== EXERCISE MATERIALS ==
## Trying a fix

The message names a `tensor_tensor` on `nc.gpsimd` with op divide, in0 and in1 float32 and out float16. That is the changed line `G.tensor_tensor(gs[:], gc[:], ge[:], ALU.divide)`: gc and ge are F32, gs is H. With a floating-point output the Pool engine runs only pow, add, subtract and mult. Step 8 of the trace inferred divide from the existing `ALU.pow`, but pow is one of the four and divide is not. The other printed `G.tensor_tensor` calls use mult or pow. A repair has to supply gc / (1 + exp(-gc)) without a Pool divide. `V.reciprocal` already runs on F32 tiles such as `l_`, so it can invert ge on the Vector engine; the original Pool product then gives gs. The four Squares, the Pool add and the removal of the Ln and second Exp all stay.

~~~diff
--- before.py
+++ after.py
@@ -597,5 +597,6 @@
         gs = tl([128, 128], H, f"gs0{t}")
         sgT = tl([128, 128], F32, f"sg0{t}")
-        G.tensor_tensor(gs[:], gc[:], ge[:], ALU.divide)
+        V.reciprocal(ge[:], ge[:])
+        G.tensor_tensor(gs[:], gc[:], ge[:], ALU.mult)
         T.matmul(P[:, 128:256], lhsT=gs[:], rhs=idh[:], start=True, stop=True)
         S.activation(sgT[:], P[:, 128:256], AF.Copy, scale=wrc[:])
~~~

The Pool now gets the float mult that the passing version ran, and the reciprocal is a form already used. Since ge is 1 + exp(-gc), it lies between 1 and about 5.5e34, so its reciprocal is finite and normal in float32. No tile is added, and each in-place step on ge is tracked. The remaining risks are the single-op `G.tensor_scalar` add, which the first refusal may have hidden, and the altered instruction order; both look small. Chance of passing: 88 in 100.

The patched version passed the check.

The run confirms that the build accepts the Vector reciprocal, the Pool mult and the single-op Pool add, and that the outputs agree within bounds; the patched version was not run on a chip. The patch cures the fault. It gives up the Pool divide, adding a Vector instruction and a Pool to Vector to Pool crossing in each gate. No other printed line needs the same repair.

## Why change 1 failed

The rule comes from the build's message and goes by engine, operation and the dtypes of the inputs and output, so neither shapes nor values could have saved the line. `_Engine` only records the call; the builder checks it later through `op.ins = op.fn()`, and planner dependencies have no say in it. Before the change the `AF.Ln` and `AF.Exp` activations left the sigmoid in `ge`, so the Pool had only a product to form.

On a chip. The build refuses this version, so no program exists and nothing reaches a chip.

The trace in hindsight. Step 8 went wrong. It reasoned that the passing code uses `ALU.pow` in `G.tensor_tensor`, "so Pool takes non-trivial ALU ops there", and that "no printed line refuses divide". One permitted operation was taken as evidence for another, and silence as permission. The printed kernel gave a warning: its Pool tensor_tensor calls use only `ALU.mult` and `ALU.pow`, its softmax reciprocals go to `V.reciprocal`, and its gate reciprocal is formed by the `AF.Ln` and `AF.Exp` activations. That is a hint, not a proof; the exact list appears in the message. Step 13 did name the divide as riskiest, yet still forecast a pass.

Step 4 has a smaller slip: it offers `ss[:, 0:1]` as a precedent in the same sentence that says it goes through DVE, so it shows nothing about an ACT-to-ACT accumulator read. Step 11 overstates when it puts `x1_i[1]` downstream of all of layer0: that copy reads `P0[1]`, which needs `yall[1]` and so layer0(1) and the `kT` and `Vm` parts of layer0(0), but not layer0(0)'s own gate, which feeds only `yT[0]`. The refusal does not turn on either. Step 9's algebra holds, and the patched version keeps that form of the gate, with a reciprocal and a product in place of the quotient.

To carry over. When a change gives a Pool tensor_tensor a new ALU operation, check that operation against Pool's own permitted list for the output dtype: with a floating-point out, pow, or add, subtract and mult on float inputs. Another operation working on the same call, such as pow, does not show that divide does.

...

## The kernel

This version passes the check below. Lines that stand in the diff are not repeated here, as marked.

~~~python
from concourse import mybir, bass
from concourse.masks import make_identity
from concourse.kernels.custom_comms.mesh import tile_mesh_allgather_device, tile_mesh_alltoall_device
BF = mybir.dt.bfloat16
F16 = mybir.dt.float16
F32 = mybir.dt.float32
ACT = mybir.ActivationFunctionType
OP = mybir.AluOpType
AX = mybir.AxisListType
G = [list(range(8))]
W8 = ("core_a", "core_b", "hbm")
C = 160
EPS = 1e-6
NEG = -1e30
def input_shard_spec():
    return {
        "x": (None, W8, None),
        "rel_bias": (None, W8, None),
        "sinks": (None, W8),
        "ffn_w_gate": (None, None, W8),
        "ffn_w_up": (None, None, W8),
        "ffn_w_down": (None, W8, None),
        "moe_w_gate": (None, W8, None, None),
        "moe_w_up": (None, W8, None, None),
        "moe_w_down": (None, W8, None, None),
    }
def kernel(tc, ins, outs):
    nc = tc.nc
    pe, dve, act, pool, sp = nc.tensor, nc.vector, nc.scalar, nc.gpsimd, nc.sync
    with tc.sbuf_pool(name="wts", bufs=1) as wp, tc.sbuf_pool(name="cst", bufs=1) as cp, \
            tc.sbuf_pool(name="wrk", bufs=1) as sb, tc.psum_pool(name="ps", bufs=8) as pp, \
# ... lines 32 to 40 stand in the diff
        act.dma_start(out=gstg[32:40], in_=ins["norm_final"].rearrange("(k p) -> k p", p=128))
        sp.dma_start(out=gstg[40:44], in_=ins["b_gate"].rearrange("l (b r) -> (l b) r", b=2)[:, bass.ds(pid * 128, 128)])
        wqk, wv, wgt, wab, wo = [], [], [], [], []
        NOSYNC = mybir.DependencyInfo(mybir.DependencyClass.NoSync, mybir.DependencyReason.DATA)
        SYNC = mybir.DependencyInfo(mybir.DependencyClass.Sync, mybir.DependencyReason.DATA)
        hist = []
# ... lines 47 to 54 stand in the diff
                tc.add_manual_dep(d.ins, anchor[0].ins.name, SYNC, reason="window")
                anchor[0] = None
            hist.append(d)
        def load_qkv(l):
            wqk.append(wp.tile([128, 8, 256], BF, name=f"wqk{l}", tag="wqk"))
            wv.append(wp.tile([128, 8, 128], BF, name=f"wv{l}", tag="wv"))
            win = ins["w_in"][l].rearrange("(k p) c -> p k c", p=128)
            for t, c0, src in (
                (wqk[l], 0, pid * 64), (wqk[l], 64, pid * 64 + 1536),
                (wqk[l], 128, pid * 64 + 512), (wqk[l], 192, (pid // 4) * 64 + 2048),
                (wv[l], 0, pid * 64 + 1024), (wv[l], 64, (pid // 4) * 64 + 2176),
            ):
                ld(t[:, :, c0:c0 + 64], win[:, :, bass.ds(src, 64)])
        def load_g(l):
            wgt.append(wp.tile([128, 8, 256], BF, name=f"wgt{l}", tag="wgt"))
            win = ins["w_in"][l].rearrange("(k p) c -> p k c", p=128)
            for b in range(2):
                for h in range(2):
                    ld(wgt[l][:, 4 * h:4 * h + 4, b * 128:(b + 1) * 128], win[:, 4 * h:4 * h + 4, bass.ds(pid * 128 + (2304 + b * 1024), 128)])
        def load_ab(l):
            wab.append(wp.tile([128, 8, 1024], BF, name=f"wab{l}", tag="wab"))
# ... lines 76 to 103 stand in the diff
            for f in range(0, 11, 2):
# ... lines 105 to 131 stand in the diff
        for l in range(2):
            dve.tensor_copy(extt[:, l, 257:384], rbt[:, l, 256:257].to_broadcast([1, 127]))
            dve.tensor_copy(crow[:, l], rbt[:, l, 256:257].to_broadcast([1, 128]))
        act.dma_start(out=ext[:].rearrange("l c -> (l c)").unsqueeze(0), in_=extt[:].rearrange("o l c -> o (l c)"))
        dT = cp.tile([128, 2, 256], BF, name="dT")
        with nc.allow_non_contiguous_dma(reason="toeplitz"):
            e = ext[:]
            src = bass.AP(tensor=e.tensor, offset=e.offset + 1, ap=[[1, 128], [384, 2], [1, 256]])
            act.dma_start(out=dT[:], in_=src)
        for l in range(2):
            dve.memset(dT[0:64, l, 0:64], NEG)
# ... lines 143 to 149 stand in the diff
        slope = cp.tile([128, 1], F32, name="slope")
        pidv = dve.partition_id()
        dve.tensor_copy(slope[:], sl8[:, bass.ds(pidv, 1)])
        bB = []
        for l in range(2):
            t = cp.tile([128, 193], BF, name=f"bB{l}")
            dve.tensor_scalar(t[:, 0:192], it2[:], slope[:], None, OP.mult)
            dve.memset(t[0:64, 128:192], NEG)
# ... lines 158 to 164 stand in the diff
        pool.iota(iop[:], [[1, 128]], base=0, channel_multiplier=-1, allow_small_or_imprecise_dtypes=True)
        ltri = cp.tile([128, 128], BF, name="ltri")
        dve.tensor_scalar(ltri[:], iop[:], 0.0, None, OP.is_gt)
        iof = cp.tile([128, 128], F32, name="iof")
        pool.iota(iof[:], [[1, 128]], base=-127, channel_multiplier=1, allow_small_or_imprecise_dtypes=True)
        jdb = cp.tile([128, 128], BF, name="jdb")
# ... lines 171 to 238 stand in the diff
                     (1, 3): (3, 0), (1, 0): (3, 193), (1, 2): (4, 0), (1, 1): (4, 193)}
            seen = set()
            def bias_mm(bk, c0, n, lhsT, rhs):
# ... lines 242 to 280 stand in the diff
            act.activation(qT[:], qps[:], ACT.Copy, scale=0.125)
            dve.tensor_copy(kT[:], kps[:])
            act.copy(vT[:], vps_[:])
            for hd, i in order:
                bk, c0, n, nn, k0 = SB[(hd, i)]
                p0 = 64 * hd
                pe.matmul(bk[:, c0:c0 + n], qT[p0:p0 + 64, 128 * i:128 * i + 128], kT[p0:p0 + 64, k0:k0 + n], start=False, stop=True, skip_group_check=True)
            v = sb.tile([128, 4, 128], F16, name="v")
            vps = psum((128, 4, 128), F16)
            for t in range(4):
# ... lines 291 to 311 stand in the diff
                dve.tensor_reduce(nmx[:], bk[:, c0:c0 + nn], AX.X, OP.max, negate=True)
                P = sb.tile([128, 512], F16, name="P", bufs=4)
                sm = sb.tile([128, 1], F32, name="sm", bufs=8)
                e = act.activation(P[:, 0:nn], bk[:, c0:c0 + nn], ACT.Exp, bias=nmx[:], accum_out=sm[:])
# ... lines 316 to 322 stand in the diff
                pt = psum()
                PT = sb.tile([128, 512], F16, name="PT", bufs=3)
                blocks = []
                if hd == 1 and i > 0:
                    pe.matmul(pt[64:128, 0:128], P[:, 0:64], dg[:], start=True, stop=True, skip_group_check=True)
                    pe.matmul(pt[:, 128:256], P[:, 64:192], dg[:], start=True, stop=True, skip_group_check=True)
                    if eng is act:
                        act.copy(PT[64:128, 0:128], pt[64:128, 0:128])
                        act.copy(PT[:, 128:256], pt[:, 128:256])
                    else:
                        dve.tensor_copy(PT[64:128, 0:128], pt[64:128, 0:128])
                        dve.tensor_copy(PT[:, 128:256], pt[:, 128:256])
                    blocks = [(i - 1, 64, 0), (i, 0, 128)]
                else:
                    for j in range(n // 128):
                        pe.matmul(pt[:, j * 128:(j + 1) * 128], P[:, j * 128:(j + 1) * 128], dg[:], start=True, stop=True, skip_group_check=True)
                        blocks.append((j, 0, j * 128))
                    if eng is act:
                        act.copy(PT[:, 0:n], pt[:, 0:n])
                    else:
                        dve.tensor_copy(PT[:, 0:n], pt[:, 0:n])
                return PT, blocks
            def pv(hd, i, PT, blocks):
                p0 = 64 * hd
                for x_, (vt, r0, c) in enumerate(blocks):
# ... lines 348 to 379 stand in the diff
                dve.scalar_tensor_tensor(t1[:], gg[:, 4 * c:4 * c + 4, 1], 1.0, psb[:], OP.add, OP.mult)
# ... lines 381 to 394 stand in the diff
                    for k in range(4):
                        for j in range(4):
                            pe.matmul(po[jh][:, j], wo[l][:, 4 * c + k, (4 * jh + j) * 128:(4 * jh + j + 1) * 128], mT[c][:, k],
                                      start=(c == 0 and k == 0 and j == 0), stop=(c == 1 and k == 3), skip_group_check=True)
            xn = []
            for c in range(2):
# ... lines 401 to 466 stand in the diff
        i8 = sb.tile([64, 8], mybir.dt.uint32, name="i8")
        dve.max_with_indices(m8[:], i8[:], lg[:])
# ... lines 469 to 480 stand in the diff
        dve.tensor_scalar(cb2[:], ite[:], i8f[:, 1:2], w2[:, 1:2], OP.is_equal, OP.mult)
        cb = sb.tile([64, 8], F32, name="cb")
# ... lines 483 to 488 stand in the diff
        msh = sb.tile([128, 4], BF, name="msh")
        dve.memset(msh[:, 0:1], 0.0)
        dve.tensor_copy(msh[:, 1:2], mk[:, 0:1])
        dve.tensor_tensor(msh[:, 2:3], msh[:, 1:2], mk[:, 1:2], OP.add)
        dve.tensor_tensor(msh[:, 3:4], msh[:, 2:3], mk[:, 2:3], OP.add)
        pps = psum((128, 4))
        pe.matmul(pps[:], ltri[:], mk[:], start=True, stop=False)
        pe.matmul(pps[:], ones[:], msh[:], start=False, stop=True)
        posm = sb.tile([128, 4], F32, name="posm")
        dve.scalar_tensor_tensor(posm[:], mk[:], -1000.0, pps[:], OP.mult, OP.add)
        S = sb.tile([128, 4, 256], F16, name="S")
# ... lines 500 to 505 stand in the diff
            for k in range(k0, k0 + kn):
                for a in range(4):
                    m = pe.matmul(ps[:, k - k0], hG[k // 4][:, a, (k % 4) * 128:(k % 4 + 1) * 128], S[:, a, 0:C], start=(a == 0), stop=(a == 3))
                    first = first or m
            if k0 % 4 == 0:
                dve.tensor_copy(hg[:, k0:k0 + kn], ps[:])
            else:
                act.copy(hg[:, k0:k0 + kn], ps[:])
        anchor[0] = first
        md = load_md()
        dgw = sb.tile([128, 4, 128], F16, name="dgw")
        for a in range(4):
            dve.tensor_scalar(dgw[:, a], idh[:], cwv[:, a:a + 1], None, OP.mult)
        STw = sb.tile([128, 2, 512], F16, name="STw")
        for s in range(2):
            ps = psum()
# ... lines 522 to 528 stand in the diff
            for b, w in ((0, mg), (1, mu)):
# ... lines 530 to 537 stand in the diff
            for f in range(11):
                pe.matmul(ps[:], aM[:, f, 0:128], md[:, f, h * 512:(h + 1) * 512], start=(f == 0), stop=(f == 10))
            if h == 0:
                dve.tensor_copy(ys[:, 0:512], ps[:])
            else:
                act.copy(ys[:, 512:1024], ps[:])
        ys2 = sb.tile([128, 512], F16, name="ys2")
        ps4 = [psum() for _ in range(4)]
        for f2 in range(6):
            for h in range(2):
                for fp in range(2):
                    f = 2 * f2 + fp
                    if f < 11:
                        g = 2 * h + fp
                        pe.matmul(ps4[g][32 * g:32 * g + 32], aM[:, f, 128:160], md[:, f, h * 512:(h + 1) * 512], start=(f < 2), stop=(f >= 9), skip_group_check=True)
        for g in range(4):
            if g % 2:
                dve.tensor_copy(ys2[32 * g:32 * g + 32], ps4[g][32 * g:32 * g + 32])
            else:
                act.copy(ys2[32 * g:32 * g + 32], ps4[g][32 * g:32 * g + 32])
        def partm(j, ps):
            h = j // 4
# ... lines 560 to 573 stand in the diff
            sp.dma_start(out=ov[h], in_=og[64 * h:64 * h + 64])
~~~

--

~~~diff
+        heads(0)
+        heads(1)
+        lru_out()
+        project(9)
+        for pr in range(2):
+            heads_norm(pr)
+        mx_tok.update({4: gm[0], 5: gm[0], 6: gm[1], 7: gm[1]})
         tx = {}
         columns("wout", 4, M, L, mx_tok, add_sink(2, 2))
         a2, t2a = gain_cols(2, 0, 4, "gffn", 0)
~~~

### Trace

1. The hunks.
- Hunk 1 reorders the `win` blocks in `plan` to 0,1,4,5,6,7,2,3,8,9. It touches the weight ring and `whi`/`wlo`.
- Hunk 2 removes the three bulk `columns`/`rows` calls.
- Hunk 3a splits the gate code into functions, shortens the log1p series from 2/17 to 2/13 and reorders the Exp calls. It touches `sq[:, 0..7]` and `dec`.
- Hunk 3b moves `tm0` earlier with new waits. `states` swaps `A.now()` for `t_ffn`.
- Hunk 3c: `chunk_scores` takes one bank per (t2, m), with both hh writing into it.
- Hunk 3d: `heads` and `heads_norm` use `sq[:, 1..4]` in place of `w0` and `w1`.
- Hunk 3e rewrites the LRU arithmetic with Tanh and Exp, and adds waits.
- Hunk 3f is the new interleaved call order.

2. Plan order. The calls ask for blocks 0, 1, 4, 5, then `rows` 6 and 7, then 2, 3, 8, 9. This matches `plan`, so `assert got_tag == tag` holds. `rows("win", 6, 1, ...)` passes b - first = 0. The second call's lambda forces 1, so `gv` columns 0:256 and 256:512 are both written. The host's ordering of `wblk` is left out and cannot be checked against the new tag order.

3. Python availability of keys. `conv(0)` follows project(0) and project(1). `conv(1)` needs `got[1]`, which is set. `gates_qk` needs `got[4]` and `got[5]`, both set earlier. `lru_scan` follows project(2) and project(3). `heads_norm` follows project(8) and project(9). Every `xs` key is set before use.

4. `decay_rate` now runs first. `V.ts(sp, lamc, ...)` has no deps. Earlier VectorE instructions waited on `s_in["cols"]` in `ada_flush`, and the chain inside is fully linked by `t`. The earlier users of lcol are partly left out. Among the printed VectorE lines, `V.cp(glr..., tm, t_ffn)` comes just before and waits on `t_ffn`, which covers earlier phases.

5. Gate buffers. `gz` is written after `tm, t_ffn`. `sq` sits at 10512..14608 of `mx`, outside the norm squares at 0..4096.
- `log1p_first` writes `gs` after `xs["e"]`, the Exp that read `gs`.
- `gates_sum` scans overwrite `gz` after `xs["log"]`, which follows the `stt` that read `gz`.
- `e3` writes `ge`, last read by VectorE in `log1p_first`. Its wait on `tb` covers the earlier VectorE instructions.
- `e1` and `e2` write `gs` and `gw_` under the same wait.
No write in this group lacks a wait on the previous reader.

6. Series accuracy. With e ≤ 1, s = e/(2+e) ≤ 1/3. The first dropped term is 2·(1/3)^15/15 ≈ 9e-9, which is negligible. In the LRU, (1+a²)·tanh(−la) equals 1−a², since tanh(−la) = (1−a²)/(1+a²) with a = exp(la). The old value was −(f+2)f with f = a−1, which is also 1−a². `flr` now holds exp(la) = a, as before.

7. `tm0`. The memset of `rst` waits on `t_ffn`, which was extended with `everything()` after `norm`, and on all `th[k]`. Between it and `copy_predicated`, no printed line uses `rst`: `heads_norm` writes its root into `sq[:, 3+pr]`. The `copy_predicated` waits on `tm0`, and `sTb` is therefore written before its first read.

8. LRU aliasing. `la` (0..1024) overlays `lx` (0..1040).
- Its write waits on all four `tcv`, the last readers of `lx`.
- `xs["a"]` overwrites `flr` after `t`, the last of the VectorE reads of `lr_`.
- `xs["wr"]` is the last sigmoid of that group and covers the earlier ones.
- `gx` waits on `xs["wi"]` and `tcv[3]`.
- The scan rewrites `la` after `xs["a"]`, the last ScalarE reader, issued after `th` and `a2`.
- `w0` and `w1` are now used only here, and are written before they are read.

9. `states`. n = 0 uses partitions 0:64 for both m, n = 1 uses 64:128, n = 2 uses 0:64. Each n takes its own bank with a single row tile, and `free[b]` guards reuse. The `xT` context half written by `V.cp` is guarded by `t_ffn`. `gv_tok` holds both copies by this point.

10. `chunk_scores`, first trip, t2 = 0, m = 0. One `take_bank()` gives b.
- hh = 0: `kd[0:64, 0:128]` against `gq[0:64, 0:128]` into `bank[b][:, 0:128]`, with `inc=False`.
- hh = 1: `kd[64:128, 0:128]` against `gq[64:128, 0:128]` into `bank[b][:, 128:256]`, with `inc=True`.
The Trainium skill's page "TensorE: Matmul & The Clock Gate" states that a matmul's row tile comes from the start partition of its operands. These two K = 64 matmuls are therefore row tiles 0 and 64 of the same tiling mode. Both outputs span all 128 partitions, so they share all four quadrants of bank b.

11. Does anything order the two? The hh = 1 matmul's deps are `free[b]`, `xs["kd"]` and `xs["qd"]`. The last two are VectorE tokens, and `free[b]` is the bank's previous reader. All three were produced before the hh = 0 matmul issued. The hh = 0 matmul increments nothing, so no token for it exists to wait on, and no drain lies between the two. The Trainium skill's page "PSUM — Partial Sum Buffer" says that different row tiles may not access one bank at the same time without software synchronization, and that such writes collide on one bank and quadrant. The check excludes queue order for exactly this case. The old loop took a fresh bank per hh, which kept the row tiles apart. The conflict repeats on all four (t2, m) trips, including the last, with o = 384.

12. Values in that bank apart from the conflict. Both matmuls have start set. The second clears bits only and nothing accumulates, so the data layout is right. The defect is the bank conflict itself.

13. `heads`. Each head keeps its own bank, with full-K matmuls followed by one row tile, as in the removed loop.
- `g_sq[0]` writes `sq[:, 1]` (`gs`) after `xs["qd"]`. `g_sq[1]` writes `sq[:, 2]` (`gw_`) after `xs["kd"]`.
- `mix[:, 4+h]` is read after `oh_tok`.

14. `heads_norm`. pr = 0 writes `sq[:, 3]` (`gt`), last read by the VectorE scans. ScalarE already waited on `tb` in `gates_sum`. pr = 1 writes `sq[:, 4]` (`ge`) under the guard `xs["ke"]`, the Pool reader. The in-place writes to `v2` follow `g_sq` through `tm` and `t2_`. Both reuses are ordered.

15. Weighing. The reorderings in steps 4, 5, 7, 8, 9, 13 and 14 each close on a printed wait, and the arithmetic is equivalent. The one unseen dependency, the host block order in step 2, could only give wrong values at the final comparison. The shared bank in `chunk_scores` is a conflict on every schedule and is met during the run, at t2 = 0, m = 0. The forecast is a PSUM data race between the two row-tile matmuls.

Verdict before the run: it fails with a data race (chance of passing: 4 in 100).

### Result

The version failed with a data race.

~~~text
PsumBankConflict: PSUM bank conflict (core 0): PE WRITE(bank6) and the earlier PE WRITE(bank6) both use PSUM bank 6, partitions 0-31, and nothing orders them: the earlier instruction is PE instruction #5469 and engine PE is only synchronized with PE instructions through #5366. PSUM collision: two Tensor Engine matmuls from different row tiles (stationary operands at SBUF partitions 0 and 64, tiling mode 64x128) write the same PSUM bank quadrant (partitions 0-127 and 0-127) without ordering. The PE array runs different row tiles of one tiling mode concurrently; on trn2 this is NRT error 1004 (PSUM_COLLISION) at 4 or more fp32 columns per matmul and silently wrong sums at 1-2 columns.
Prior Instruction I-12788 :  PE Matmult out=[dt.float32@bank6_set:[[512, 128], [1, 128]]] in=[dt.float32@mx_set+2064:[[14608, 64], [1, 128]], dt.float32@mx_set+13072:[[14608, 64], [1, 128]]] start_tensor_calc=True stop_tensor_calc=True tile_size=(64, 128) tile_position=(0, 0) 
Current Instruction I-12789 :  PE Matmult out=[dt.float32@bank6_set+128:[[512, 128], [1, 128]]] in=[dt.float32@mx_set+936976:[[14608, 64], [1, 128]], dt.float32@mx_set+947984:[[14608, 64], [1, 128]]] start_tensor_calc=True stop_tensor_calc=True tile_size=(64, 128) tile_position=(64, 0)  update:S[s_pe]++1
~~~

== YOUR INSTRUCTIONS ==
Which lines above run from the one containing "No write in" down to the one containing "6. Series accuracy."? Repeat exactly those, both ends included, and nothing else.

== SOLUTION ==
No write in this group lacks a wait on the previous reader.

6. Series accuracy. With e ≤ 1, s = e/(2+e) ≤ 1/3. The first dropped term is 2·(1/3)^15/15 ≈ 9e-9, which is negligible. In the LRU, (1+a²)·tanh(−la) equals 1−a², since tanh(−la) = (1−a²)/(1+a²) with a = exp(la). The old value was −(f+2)f with f = a−1, which is also 1−a². `flr` now holds exp(la) = a, as before.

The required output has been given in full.